## Supplied material
───
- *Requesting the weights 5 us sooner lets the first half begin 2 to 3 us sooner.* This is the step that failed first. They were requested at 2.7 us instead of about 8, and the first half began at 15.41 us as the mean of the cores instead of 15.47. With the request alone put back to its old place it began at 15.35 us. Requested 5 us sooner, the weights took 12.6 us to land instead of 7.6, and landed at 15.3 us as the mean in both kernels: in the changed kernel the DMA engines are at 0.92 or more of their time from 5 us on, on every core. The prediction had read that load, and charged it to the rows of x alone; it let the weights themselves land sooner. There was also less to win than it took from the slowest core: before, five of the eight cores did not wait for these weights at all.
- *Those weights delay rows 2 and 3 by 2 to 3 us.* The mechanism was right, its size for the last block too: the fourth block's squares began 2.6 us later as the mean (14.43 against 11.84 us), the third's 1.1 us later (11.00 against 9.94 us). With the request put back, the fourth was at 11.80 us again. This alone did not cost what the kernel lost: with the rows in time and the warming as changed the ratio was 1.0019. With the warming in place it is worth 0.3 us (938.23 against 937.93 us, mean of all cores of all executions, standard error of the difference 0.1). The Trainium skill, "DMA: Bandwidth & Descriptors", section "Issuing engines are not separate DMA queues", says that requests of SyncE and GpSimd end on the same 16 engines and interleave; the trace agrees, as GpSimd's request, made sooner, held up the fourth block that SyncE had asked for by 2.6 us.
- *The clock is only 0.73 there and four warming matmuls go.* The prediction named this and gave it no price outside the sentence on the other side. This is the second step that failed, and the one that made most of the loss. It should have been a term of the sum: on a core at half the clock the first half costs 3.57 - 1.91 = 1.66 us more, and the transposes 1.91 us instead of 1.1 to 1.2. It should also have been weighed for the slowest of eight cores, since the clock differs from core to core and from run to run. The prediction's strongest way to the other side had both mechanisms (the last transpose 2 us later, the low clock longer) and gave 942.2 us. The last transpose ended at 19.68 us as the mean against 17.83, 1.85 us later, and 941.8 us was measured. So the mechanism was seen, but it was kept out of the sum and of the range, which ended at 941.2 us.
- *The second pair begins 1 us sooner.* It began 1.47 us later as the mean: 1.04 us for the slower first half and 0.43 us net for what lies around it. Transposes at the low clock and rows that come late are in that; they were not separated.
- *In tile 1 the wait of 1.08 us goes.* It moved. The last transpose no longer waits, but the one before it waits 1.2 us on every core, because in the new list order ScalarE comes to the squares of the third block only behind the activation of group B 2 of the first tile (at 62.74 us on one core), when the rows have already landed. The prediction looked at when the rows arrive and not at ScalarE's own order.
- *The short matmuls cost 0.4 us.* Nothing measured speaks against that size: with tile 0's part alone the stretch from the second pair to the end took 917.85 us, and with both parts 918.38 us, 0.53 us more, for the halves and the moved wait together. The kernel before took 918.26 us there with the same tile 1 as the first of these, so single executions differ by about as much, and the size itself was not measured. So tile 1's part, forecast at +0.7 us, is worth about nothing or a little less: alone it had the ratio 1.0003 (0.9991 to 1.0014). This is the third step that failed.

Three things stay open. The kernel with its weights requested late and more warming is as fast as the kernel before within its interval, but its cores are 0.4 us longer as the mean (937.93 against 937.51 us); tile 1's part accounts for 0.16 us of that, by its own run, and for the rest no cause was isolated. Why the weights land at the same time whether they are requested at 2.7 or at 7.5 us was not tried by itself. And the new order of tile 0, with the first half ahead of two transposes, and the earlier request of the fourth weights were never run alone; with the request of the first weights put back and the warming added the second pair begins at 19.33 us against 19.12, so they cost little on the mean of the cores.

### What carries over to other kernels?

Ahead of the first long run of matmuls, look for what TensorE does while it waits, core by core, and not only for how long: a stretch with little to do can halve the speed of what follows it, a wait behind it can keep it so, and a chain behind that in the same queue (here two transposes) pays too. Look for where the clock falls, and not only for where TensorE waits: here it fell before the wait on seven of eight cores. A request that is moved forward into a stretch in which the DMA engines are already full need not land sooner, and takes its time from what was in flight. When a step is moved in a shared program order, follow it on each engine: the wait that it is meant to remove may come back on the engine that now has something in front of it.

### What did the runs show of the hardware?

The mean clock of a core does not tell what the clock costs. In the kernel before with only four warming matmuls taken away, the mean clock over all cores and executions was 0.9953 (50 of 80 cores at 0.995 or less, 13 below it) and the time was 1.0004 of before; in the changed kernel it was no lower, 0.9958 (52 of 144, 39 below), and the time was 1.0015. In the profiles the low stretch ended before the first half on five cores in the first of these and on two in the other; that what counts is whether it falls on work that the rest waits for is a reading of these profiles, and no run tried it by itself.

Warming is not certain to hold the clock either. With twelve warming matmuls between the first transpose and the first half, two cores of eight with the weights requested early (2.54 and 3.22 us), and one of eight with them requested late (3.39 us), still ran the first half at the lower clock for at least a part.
───
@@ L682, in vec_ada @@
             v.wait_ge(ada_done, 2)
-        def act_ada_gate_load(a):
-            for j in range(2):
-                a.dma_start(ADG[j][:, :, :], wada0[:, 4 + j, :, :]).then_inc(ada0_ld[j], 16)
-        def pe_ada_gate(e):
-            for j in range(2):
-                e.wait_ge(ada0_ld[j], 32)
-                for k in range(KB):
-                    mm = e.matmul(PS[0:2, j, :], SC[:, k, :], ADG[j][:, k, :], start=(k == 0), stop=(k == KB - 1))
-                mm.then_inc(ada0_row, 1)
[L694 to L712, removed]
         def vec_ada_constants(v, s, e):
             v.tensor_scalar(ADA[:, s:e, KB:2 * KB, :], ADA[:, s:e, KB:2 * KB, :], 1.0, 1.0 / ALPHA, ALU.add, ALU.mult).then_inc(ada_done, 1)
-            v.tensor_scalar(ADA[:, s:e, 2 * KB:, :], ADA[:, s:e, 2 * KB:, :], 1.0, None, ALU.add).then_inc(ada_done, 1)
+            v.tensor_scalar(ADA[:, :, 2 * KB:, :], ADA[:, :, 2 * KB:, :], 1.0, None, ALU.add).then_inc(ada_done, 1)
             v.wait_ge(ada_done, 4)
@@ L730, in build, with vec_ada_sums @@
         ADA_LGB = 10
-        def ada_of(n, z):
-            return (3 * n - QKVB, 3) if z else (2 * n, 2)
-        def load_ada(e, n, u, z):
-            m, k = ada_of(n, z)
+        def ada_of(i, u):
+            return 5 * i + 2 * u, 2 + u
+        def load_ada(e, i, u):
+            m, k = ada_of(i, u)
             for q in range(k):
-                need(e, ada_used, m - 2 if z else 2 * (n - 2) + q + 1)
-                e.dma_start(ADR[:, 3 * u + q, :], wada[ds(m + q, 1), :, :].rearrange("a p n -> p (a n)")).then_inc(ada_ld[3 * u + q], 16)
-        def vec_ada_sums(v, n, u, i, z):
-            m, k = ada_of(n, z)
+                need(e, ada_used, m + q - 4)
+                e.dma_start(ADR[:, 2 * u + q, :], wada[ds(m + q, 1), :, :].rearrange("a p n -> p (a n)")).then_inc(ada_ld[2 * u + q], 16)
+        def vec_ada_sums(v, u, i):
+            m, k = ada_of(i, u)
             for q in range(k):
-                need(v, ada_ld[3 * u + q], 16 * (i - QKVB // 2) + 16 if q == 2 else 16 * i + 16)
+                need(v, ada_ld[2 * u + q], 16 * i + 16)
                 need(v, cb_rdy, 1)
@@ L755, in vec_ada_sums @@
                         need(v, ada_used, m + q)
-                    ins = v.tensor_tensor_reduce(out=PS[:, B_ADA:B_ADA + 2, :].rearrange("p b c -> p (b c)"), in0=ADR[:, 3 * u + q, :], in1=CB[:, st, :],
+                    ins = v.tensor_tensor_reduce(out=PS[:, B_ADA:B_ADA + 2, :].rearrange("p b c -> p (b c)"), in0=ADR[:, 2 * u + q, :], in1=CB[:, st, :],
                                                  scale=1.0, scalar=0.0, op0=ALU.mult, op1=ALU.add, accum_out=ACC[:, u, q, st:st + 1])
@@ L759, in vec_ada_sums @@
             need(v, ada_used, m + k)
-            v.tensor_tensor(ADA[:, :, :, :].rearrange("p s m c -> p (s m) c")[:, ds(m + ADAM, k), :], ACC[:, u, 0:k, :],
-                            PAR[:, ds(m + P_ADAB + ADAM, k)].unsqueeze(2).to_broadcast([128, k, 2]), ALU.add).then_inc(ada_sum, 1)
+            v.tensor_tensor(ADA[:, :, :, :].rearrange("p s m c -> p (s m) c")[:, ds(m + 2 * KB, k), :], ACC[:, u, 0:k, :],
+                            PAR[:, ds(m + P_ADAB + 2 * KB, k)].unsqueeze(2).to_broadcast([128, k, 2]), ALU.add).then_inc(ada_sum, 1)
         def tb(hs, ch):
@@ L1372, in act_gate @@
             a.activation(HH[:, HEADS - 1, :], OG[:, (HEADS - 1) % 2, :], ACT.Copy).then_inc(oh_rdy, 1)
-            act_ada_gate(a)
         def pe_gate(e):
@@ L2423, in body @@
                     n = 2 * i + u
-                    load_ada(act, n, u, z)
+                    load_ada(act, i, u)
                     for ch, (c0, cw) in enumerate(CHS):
───
## What to work on
State the number of lines holding the word "over" in the listing. Add nothing else.

## Solved exercise
2